■ **Exercise aim**
Below is a set of records. Repeat all of them exactly.
-------
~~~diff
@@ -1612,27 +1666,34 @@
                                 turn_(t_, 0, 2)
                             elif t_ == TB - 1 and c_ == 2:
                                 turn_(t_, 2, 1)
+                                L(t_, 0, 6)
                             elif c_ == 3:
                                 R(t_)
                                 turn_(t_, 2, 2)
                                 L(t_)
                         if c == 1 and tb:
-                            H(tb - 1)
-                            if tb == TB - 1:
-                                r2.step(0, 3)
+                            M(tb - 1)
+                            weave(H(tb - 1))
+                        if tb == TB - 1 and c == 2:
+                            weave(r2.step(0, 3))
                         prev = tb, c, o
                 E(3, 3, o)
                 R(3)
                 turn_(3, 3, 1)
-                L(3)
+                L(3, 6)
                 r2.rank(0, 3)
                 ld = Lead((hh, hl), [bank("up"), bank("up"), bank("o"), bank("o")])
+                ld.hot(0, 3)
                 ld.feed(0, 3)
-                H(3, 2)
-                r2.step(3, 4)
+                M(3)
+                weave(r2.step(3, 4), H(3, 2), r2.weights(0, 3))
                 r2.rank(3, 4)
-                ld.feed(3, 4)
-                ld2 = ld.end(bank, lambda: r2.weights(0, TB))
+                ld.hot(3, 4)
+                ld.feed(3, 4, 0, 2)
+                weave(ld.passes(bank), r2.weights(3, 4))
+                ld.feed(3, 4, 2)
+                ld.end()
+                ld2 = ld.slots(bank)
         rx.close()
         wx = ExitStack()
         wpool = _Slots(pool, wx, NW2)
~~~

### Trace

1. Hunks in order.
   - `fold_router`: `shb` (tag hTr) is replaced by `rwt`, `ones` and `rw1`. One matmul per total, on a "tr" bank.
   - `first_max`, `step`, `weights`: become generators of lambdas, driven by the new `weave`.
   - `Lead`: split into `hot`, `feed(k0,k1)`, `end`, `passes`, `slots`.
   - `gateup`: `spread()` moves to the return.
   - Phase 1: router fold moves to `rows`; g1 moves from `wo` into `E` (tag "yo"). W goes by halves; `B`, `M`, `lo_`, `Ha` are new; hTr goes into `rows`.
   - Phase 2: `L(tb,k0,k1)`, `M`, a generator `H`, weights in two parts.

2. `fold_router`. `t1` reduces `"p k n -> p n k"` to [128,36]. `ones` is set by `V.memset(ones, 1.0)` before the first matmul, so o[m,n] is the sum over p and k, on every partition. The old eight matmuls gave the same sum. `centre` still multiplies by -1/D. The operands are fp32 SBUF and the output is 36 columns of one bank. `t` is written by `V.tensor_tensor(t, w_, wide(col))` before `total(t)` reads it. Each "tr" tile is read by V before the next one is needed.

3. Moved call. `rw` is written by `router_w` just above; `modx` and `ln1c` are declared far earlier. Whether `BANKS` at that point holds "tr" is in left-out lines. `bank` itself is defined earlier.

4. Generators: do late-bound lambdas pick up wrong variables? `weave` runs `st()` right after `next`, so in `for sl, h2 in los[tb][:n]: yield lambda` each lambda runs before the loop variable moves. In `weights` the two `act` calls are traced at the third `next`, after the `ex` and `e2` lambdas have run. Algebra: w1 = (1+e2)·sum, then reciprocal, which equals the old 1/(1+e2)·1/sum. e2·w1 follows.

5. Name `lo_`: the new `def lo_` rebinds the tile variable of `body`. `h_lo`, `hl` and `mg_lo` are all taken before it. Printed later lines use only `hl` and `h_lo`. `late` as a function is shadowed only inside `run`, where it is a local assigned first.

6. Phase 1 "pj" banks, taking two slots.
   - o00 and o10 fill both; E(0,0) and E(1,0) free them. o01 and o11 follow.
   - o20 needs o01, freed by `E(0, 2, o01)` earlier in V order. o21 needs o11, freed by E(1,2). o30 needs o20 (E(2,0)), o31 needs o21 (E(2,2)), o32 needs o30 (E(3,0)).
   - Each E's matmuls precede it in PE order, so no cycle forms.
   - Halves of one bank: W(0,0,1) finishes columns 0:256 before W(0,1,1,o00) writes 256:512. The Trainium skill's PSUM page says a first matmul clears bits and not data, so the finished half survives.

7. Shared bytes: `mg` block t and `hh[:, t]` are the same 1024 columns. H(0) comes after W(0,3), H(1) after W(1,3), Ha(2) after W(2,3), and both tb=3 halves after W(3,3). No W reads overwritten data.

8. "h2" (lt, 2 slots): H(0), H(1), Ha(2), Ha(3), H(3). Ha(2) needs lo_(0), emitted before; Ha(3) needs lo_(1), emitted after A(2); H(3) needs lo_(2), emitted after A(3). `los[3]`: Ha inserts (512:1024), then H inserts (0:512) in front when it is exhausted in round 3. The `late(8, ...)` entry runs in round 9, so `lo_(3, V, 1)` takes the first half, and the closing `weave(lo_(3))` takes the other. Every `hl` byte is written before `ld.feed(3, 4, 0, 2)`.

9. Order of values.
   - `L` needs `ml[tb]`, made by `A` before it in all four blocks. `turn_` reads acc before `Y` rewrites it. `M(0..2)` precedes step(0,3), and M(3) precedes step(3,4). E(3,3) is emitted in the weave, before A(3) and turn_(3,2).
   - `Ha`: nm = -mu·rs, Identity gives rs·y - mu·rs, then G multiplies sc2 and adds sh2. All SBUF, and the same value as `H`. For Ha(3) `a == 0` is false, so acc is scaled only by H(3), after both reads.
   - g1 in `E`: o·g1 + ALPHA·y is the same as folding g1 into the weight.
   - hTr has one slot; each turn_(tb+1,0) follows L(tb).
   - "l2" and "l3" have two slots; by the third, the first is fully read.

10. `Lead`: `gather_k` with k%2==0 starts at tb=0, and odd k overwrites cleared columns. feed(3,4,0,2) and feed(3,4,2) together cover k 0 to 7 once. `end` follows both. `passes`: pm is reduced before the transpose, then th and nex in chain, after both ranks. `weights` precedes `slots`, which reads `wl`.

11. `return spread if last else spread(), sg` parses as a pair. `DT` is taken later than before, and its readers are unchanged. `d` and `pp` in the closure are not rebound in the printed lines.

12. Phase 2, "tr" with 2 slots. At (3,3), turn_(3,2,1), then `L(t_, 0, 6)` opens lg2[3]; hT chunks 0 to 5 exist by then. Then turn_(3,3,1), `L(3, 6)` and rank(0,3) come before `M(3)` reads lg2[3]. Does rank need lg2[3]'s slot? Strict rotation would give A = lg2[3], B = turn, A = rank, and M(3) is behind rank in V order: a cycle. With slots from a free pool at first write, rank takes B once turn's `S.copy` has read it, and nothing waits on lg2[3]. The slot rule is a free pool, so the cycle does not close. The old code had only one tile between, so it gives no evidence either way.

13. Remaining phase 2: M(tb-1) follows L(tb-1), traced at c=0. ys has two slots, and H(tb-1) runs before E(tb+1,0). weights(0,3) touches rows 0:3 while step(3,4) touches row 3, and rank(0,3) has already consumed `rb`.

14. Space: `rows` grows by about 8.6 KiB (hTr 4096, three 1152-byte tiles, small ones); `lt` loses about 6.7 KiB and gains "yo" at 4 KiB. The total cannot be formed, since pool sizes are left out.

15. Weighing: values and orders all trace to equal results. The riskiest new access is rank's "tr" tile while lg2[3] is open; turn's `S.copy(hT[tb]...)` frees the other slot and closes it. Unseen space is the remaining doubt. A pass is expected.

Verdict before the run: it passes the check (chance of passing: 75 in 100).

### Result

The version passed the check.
-------
■ **Answer below**
~~~diff
@@ -1612,27 +1666,34 @@
                                 turn_(t_, 0, 2)
                             elif t_ == TB - 1 and c_ == 2:
                                 turn_(t_, 2, 1)
+                                L(t_, 0, 6)
                             elif c_ == 3:
                                 R(t_)
                                 turn_(t_, 2, 2)
                                 L(t_)
                         if c == 1 and tb:
-                            H(tb - 1)
-                            if tb == TB - 1:
-                                r2.step(0, 3)
+                            M(tb - 1)
+                            weave(H(tb - 1))
+                        if tb == TB - 1 and c == 2:
+                            weave(r2.step(0, 3))
                         prev = tb, c, o
                 E(3, 3, o)
                 R(3)
                 turn_(3, 3, 1)
-                L(3)
+                L(3, 6)
                 r2.rank(0, 3)
                 ld = Lead((hh, hl), [bank("up"), bank("up"), bank("o"), bank("o")])
+                ld.hot(0, 3)
                 ld.feed(0, 3)
-                H(3, 2)
-                r2.step(3, 4)
+                M(3)
+                weave(r2.step(3, 4), H(3, 2), r2.weights(0, 3))
                 r2.rank(3, 4)
-                ld.feed(3, 4)
-                ld2 = ld.end(bank, lambda: r2.weights(0, TB))
+                ld.hot(3, 4)
+                ld.feed(3, 4, 0, 2)
+                weave(ld.passes(bank), r2.weights(3, 4))
+                ld.feed(3, 4, 2)
+                ld.end()
+                ld2 = ld.slots(bank)
         rx.close()
         wx = ExitStack()
         wpool = _Slots(pool, wx, NW2)
~~~

### Trace

1. Hunks in order.
   - `fold_router`: `shb` (tag hTr) is replaced by `rwt`, `ones` and `rw1`. One matmul per total, on a "tr" bank.
   - `first_max`, `step`, `weights`: become generators of lambdas, driven by the new `weave`.
   - `Lead`: split into `hot`, `feed(k0,k1)`, `end`, `passes`, `slots`.
   - `gateup`: `spread()` moves to the return.
   - Phase 1: router fold moves to `rows`; g1 moves from `wo` into `E` (tag "yo"). W goes by halves; `B`, `M`, `lo_`, `Ha` are new; hTr goes into `rows`.
   - Phase 2: `L(tb,k0,k1)`, `M`, a generator `H`, weights in two parts.

2. `fold_router`. `t1` reduces `"p k n -> p n k"` to [128,36]. `ones` is set by `V.memset(ones, 1.0)` before the first matmul, so o[m,n] is the sum over p and k, on every partition. The old eight matmuls gave the same sum. `centre` still multiplies by -1/D. The operands are fp32 SBUF and the output is 36 columns of one bank. `t` is written by `V.tensor_tensor(t, w_, wide(col))` before `total(t)` reads it. Each "tr" tile is read by V before the next one is needed.

3. Moved call. `rw` is written by `router_w` just above; `modx` and `ln1c` are declared far earlier. Whether `BANKS` at that point holds "tr" is in left-out lines. `bank` itself is defined earlier.

4. Generators: do late-bound lambdas pick up wrong variables? `weave` runs `st()` right after `next`, so in `for sl, h2 in los[tb][:n]: yield lambda` each lambda runs before the loop variable moves. In `weights` the two `act` calls are traced at the third `next`, after the `ex` and `e2` lambdas have run. Algebra: w1 = (1+e2)·sum, then reciprocal, which equals the old 1/(1+e2)·1/sum. e2·w1 follows.

5. Name `lo_`: the new `def lo_` rebinds the tile variable of `body`. `h_lo`, `hl` and `mg_lo` are all taken before it. Printed later lines use only `hl` and `h_lo`. `late` as a function is shadowed only inside `run`, where it is a local assigned first.

6. Phase 1 "pj" banks, taking two slots.
   - o00 and o10 fill both; E(0,0) and E(1,0) free them. o01 and o11 follow.
   - o20 needs o01, freed by `E(0, 2, o01)` earlier in V order. o21 needs o11, freed by E(1,2). o30 needs o20 (E(2,0)), o31 needs o21 (E(2,2)), o32 needs o30 (E(3,0)).
   - Each E's matmuls precede it in PE order, so no cycle forms.
   - Halves of one bank: W(0,0,1) finishes columns 0:256 before W(0,1,1,o00) writes 256:512. The Trainium skill's PSUM page says a first matmul clears bits and not data, so the finished half survives.

7. Shared bytes: `mg` block t and `hh[:, t]` are the same 1024 columns. H(0) comes after W(0,3), H(1) after W(1,3), Ha(2) after W(2,3), and both tb=3 halves after W(3,3). No W reads overwritten data.

8. "h2" (lt, 2 slots): H(0), H(1), Ha(2), Ha(3), H(3). Ha(2) needs lo_(0), emitted before; Ha(3) needs lo_(1), emitted after A(2); H(3) needs lo_(2), emitted after A(3). `los[3]`: Ha inserts (512:1024), then H inserts (0:512) in front when it is exhausted in round 3. The `late(8, ...)` entry runs in round 9, so `lo_(3, V, 1)` takes the first half, and the closing `weave(lo_(3))` takes the other. Every `hl` byte is written before `ld.feed(3, 4, 0, 2)`.

9. Order of values.
   - `L` needs `ml[tb]`, made by `A` before it in all four blocks. `turn_` reads acc before `Y` rewrites it. `M(0..2)` precedes step(0,3), and M(3) precedes step(3,4). E(3,3) is emitted in the weave, before A(3) and turn_(3,2).
   - `Ha`: nm = -mu·rs, Identity gives rs·y - mu·rs, then G multiplies sc2 and adds sh2. All SBUF, and the same value as `H`. For Ha(3) `a == 0` is false, so acc is scaled only by H(3), after both reads.
   - g1 in `E`: o·g1 + ALPHA·y is the same as folding g1 into the weight.
   - hTr has one slot; each turn_(tb+1,0) follows L(tb).
   - "l2" and "l3" have two slots; by the third, the first is fully read.

10. `Lead`: `gather_k` with k%2==0 starts at tb=0, and odd k overwrites cleared columns. feed(3,4,0,2) and feed(3,4,2) together cover k 0 to 7 once. `end` follows both. `passes`: pm is reduced before the transpose, then th and nex in chain, after both ranks. `weights` precedes `slots`, which reads `wl`.

11. `return spread if last else spread(), sg` parses as a pair. `DT` is taken later than before, and its readers are unchanged. `d` and `pp` in the closure are not rebound in the printed lines.

12. Phase 2, "tr" with 2 slots. At (3,3), turn_(3,2,1), then `L(t_, 0, 6)` opens lg2[3]; hT chunks 0 to 5 exist by then. Then turn_(3,3,1), `L(3, 6)` and rank(0,3) come before `M(3)` reads lg2[3]. Does rank need lg2[3]'s slot? Strict rotation would give A = lg2[3], B = turn, A = rank, and M(3) is behind rank in V order: a cycle. With slots from a free pool at first write, rank takes B once turn's `S.copy` has read it, and nothing waits on lg2[3]. The slot rule is a free pool, so the cycle does not close. The old code had only one tile between, so it gives no evidence either way.

13. Remaining phase 2: M(tb-1) follows L(tb-1), traced at c=0. ys has two slots, and H(tb-1) runs before E(tb+1,0). weights(0,3) touches rows 0:3 while step(3,4) touches row 3, and rank(0,3) has already consumed `rb`.

14. Space: `rows` grows by about 8.6 KiB (hTr 4096, three 1152-byte tiles, small ones); `lt` loses about 6.7 KiB and gains "yo" at 4 KiB. The total cannot be formed, since pool sizes are left out.

15. Weighing: values and orders all trace to equal results. The riskiest new access is rank's "tr" tile while lg2[3] is open; turn's `S.copy(hT[tb]...)` frees the other slot and closes it. Unseen space is the remaining doubt. A pass is expected.

Verdict before the run: it passes the check (chance of passing: 75 in 100).

### Result

The version passed the check.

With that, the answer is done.